─── Records for this exercise
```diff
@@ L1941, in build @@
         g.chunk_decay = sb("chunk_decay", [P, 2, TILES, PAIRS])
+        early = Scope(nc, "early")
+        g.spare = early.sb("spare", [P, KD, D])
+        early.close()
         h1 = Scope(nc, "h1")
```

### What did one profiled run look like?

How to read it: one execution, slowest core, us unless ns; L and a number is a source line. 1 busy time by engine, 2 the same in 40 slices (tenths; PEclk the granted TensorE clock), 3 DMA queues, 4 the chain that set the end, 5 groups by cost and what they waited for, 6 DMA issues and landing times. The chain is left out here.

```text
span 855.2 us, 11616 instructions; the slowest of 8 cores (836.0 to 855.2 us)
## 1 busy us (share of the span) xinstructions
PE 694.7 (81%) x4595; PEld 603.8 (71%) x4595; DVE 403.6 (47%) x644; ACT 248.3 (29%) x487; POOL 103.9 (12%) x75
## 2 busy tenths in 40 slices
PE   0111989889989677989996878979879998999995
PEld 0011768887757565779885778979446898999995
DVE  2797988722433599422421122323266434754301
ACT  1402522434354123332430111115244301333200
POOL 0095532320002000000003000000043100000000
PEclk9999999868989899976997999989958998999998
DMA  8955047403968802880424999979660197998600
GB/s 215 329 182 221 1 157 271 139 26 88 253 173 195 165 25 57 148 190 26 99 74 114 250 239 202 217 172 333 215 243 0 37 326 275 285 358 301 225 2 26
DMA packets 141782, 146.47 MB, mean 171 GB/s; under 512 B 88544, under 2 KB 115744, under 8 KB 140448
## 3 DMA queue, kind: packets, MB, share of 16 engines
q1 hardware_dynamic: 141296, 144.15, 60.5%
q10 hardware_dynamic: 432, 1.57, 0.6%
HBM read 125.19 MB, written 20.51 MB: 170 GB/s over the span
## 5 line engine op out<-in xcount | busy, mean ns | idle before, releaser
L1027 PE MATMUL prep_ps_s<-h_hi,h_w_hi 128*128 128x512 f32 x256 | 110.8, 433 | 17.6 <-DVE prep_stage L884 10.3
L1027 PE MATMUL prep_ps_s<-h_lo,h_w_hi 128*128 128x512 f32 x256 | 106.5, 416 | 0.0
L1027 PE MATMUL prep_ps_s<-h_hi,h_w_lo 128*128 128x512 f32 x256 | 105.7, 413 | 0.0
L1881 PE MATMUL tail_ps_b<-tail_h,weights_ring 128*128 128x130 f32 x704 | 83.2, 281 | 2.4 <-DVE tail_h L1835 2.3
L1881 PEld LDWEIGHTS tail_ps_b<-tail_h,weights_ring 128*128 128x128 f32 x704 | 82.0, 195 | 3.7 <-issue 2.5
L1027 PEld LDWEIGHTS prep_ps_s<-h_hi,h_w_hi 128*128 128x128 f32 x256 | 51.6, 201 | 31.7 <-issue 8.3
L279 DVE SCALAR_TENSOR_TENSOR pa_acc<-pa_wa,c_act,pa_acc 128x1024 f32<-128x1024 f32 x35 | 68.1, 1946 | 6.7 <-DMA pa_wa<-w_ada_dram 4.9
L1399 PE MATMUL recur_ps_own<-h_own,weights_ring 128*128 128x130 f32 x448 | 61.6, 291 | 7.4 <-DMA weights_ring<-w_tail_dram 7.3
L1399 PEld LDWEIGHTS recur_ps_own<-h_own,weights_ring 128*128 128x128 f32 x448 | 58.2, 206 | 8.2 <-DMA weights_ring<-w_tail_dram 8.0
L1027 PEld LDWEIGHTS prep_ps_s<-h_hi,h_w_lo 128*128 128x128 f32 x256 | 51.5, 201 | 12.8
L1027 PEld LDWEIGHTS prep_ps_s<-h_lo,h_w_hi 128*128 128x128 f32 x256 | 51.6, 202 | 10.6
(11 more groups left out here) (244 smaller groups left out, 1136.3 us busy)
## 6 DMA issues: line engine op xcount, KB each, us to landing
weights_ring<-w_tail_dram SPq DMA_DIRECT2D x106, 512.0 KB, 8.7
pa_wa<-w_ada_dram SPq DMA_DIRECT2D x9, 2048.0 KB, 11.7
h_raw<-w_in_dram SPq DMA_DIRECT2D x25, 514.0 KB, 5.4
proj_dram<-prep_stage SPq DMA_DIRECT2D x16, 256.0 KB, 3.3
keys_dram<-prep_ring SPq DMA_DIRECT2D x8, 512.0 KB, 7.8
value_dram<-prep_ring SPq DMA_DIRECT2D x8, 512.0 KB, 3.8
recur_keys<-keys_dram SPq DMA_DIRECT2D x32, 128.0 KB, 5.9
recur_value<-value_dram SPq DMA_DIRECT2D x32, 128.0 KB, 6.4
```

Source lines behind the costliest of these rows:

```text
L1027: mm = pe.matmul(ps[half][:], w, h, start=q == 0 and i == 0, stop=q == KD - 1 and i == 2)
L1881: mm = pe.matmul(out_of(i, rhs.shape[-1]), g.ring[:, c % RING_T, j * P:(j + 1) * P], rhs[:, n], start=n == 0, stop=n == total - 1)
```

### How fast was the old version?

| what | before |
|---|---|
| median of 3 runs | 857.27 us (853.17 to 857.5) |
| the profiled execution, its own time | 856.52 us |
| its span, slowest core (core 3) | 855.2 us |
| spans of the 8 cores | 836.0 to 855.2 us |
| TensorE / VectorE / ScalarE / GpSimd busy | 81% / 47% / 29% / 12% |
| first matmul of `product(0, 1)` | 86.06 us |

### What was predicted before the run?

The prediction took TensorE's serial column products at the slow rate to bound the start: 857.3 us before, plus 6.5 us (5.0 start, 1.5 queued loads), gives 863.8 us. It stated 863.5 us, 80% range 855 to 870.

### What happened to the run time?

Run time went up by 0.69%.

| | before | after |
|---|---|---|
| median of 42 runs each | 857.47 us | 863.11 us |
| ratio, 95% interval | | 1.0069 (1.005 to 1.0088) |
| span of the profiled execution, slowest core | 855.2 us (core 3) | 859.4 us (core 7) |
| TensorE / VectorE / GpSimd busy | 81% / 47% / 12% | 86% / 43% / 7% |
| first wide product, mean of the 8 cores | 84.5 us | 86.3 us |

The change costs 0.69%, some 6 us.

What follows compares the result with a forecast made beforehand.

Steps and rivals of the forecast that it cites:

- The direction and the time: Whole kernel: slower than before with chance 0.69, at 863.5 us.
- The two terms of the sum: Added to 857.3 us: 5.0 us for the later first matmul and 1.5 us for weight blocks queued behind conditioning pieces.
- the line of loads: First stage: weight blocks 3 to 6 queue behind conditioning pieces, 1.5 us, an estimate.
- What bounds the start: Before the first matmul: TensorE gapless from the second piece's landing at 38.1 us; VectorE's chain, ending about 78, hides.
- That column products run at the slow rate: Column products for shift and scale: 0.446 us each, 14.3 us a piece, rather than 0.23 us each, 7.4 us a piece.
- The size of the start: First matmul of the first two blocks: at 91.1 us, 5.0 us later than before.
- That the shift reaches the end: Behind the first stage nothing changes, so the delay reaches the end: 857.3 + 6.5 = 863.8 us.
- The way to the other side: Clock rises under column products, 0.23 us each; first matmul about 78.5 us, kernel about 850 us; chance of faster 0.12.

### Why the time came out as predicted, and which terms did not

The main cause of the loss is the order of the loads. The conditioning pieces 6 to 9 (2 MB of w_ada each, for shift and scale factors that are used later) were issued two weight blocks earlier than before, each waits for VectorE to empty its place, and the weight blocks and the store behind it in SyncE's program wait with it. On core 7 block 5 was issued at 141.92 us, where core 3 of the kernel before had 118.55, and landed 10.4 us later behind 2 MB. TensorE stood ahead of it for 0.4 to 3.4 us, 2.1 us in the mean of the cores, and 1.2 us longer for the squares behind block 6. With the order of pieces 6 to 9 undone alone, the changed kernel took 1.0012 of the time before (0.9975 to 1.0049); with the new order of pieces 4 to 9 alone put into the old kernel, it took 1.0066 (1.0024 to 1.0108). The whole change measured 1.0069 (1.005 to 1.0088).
──────
Work request:
Go through the entries and copy every line that has "profiled".

Result:
### What did one profiled run look like?
| the profiled execution, its own time | 856.52 us |
| span of the profiled execution, slowest core | 855.2 us (core 3) | 859.4 us (core 7) |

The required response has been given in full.